- Task prompt -
Transcribe each entry shown below with no difference from the original.

- Records for the exercise -
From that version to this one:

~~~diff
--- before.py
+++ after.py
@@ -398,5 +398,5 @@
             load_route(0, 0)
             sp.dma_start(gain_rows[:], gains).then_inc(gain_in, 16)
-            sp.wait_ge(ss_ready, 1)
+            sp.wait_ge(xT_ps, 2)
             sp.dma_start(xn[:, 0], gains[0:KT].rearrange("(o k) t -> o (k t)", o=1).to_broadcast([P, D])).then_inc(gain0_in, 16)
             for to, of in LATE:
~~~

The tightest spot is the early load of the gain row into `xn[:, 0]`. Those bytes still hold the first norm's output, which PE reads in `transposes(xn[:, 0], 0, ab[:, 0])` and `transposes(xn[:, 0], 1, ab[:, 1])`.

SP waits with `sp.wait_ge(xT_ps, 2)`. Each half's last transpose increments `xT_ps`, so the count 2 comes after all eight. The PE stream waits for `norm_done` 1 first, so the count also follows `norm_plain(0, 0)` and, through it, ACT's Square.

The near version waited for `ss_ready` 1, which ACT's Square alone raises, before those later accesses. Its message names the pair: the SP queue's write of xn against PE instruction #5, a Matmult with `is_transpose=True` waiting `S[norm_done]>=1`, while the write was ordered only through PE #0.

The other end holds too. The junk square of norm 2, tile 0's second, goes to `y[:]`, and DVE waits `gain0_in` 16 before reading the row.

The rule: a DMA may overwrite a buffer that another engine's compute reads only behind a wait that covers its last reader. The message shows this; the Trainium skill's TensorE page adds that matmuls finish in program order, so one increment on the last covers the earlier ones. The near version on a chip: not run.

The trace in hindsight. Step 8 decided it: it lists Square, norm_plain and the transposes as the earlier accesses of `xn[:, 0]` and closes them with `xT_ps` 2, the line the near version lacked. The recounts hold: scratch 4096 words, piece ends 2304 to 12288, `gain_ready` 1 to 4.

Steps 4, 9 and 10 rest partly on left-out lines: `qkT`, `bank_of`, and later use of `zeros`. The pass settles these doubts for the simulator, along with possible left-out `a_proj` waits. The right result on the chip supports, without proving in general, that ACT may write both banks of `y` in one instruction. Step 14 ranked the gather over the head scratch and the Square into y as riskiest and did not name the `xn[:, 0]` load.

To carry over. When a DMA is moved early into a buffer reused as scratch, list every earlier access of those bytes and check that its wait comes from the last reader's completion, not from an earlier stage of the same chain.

- Result of the task -
From that version to this one:

~~~diff
--- before.py
+++ after.py
@@ -398,5 +398,5 @@
             load_route(0, 0)
             sp.dma_start(gain_rows[:], gains).then_inc(gain_in, 16)
-            sp.wait_ge(ss_ready, 1)
+            sp.wait_ge(xT_ps, 2)
             sp.dma_start(xn[:, 0], gains[0:KT].rearrange("(o k) t -> o (k t)", o=1).to_broadcast([P, D])).then_inc(gain0_in, 16)
             for to, of in LATE:
~~~

The tightest spot is the early load of the gain row into `xn[:, 0]`. Those bytes still hold the first norm's output, which PE reads in `transposes(xn[:, 0], 0, ab[:, 0])` and `transposes(xn[:, 0], 1, ab[:, 1])`.

SP waits with `sp.wait_ge(xT_ps, 2)`. Each half's last transpose increments `xT_ps`, so the count 2 comes after all eight. The PE stream waits for `norm_done` 1 first, so the count also follows `norm_plain(0, 0)` and, through it, ACT's Square.

The near version waited for `ss_ready` 1, which ACT's Square alone raises, before those later accesses. Its message names the pair: the SP queue's write of xn against PE instruction #5, a Matmult with `is_transpose=True` waiting `S[norm_done]>=1`, while the write was ordered only through PE #0.

The other end holds too. The junk square of norm 2, tile 0's second, goes to `y[:]`, and DVE waits `gain0_in` 16 before reading the row.

The rule: a DMA may overwrite a buffer that another engine's compute reads only behind a wait that covers its last reader. The message shows this; the Trainium skill's TensorE page adds that matmuls finish in program order, so one increment on the last covers the earlier ones. The near version on a chip: not run.

The trace in hindsight. Step 8 decided it: it lists Square, norm_plain and the transposes as the earlier accesses of `xn[:, 0]` and closes them with `xT_ps` 2, the line the near version lacked. The recounts hold: scratch 4096 words, piece ends 2304 to 12288, `gain_ready` 1 to 4.

Steps 4, 9 and 10 rest partly on left-out lines: `qkT`, `bank_of`, and later use of `zeros`. The pass settles these doubts for the simulator, along with possible left-out `a_proj` waits. The right result on the chip supports, without proving in general, that ACT may write both banks of `y` in one instruction. Step 14 ranked the gather over the head scratch and the Square into y as riskiest and did not name the `xn[:, 0]` load.

To carry over. When a DMA is moved early into a buffer reused as scratch, list every earlier access of those bytes and check that its wait comes from the last reader's completion, not from an earlier stage of the same chain.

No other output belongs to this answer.